____ Supplied data

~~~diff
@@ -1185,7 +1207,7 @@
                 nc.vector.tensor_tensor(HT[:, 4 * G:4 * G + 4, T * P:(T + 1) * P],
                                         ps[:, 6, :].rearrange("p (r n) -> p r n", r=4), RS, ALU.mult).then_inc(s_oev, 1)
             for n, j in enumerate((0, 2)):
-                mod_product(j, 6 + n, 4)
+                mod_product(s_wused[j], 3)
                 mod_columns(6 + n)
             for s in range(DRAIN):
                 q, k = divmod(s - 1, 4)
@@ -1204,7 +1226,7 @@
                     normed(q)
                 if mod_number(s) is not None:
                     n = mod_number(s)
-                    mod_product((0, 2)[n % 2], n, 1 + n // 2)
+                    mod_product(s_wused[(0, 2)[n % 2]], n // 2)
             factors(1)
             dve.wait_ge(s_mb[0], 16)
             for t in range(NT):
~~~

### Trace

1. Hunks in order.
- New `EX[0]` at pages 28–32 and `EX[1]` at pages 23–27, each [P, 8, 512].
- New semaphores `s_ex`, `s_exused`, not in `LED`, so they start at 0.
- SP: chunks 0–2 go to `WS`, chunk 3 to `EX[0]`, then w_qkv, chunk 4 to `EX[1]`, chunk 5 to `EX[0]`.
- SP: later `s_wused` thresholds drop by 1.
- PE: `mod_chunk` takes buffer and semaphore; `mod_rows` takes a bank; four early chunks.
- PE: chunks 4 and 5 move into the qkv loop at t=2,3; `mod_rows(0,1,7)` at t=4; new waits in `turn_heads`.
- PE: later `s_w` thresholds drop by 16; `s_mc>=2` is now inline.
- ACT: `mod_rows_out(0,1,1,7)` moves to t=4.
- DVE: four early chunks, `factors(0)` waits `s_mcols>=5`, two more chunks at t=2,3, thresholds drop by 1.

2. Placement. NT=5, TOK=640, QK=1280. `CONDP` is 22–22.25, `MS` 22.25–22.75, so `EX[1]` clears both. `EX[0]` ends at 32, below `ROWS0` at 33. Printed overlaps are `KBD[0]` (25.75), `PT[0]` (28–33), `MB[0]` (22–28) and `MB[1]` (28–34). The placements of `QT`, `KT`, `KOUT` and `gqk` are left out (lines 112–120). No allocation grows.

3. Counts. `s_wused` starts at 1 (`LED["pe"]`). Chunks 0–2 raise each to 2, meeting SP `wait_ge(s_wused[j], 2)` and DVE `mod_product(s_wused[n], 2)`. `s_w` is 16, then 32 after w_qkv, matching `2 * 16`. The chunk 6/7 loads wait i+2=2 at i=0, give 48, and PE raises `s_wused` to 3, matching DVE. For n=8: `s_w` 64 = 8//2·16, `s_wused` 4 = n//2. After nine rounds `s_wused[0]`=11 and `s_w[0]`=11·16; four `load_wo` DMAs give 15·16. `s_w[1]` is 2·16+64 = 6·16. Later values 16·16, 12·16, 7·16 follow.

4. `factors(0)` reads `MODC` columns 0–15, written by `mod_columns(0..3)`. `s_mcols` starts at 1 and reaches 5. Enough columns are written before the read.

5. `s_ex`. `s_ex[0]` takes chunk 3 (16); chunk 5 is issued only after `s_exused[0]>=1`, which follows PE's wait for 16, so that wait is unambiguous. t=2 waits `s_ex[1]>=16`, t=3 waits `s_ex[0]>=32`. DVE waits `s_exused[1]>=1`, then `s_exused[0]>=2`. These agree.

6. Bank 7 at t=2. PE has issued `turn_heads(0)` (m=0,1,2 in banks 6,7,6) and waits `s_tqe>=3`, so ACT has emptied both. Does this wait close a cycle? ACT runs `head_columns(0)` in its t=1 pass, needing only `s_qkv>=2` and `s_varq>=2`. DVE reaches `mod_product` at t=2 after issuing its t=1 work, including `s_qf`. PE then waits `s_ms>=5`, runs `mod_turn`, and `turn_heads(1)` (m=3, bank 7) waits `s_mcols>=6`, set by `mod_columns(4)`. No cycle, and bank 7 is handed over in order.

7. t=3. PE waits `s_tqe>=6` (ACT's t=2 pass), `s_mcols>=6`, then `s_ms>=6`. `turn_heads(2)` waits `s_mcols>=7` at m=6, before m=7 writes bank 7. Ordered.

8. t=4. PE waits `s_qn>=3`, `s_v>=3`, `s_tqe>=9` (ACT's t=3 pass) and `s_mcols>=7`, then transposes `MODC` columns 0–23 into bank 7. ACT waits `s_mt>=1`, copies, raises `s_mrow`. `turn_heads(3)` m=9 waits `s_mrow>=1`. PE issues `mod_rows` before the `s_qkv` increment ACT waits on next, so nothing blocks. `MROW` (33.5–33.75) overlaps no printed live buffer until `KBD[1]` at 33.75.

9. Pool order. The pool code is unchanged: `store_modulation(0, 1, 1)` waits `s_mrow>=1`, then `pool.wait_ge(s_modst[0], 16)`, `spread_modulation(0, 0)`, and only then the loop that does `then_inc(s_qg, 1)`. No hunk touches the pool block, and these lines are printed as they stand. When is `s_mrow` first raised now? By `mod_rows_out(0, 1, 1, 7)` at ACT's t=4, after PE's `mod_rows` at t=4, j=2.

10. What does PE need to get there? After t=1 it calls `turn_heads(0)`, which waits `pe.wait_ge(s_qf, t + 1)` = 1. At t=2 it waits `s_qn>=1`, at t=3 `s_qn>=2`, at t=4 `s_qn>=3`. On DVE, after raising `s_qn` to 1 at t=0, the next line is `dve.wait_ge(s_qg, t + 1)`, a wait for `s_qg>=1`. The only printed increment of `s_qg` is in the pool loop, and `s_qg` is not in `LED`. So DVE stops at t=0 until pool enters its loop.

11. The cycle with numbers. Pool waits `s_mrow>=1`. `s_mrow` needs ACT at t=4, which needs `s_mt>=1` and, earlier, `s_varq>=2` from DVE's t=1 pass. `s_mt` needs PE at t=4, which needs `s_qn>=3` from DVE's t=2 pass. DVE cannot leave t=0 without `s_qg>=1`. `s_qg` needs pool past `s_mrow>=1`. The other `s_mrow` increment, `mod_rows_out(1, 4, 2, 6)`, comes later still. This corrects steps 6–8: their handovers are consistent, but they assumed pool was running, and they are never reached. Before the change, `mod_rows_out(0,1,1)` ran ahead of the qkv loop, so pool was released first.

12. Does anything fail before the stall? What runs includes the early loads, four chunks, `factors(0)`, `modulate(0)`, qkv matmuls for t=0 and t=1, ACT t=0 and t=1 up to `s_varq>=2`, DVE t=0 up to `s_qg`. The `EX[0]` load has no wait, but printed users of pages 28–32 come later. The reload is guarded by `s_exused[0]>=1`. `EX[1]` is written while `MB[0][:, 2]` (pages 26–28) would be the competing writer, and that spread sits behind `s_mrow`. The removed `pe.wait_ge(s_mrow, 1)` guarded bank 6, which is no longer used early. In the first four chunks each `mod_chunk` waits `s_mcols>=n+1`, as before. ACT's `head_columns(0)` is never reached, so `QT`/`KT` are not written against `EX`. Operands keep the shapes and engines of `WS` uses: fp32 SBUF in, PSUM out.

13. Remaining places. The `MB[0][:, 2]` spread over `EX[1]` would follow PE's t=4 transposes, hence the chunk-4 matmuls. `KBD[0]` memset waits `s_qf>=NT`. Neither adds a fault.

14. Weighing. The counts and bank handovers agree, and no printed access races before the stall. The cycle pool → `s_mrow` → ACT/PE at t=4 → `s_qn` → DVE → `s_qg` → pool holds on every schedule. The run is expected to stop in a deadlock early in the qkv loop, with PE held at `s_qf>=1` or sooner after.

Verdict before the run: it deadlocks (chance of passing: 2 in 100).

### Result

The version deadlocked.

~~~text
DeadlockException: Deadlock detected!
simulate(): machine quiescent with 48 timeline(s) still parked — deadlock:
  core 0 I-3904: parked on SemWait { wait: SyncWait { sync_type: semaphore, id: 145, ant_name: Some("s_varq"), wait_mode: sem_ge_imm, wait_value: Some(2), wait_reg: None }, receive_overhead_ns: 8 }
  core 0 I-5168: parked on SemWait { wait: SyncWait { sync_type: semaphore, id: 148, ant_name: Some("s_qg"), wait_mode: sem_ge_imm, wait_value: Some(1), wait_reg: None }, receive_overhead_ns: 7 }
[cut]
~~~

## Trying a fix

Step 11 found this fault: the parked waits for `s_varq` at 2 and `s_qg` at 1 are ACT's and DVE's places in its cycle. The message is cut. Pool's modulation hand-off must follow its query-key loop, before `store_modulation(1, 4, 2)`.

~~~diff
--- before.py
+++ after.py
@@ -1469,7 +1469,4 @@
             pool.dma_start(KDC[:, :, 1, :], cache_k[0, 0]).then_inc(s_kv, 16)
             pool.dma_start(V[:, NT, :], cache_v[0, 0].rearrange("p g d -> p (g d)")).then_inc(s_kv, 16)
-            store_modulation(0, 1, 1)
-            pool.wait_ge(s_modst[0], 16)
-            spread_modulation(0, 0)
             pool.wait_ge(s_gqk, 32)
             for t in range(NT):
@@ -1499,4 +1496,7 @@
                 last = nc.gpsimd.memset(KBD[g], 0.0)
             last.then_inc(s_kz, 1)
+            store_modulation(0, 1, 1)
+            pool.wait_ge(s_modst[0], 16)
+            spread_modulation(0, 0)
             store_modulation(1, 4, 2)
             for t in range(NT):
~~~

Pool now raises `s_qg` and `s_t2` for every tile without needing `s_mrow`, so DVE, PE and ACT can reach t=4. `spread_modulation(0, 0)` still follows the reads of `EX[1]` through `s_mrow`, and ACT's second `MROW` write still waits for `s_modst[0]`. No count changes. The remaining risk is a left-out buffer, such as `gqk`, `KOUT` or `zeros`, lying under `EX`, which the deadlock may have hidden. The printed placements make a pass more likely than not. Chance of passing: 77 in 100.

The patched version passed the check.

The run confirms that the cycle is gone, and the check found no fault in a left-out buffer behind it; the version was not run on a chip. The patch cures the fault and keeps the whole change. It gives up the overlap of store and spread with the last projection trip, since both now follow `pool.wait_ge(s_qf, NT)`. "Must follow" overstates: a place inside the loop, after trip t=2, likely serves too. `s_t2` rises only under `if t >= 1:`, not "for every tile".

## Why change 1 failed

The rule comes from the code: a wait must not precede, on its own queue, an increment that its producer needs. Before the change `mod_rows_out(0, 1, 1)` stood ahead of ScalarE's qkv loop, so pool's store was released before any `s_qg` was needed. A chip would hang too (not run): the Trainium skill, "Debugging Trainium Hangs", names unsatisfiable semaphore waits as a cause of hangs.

________
____ Supplied data

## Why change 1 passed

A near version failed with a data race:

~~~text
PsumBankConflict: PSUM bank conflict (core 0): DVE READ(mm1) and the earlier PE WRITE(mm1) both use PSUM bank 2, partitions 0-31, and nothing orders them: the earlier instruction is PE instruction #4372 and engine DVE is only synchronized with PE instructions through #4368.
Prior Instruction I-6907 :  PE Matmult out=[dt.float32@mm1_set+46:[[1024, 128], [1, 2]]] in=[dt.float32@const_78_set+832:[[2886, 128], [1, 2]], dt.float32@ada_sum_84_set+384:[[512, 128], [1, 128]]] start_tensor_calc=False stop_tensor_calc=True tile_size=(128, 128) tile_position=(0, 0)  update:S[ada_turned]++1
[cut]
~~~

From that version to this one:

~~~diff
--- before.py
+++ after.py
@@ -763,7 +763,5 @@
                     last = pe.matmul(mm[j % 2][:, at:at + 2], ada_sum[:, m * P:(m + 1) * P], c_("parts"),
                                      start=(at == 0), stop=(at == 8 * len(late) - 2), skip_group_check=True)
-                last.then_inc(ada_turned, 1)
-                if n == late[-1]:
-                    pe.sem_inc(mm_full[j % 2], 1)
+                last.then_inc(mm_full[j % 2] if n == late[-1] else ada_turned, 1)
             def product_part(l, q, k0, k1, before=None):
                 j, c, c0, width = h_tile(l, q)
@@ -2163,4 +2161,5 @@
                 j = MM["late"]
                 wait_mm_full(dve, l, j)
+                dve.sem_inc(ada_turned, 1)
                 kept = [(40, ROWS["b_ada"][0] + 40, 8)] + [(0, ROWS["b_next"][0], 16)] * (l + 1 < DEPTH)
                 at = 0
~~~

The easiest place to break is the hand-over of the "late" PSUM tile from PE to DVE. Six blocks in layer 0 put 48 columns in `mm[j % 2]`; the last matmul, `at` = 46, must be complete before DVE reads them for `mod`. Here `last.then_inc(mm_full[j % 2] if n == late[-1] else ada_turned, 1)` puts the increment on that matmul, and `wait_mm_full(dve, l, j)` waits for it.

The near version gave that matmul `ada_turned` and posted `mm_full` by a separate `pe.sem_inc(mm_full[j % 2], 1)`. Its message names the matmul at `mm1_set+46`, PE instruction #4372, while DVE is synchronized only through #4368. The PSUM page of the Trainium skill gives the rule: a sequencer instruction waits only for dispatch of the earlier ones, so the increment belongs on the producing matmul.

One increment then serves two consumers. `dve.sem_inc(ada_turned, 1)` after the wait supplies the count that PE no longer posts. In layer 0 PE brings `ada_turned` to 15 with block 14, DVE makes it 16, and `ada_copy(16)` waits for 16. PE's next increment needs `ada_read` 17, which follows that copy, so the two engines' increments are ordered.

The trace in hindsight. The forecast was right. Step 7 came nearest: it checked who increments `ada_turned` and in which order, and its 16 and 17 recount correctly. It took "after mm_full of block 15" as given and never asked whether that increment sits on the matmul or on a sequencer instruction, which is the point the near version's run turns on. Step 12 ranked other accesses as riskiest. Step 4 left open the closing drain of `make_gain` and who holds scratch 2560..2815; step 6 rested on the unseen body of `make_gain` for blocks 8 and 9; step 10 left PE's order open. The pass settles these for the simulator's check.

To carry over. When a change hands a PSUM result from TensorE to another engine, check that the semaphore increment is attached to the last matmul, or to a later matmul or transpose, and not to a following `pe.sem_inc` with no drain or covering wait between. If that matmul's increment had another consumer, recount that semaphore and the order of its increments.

________

For each line of the entries that contains the word "early", make a copy.

- PE: `mod_chunk` takes buffer and semaphore; `mod_rows` takes a bank; four early chunks.
- DVE: four early chunks, `factors(0)` waits `s_mcols>=5`, two more chunks at t=2,3, thresholds drop by 1.
12. Does anything fail before the stall? What runs includes the early loads, four chunks, `factors(0)`, `modulate(0)`, qkv matmuls for t=0 and t=1, ACT t=0 and t=1 up to `s_varq>=2`, DVE t=0 up to `s_qg`. The `EX[0]` load has no wait, but printed users of pages 28–32 come later. The reload is guarded by `s_exused[0]>=1`. `EX[1]` is written while `MB[0][:, 2]` (pages 26–28) would be the competing writer, and that spread sits behind `s_mrow`. The removed `pe.wait_ge(s_mrow, 1)` guarded bank 6, which is no longer used early. In the first four chunks each `mod_chunk` waits `s_mcols>=n+1`, as before. ACT's `head_columns(0)` is never reached, so `QT`/`KT` are not written against `EX`. Operands keep the shapes and engines of `WS` uses: fp32 SBUF in, PSUM out.
14. Weighing. The counts and bank handovers agree, and no printed access races before the stall. The cycle pool → `s_mrow` → ACT/PE at t=4 → `s_qn` → DVE → `s_qg` → pool holds on every schedule. The run is expected to stop in a deadlock early in the qkv loop, with PE held at `s_qf>=1` or sooner after.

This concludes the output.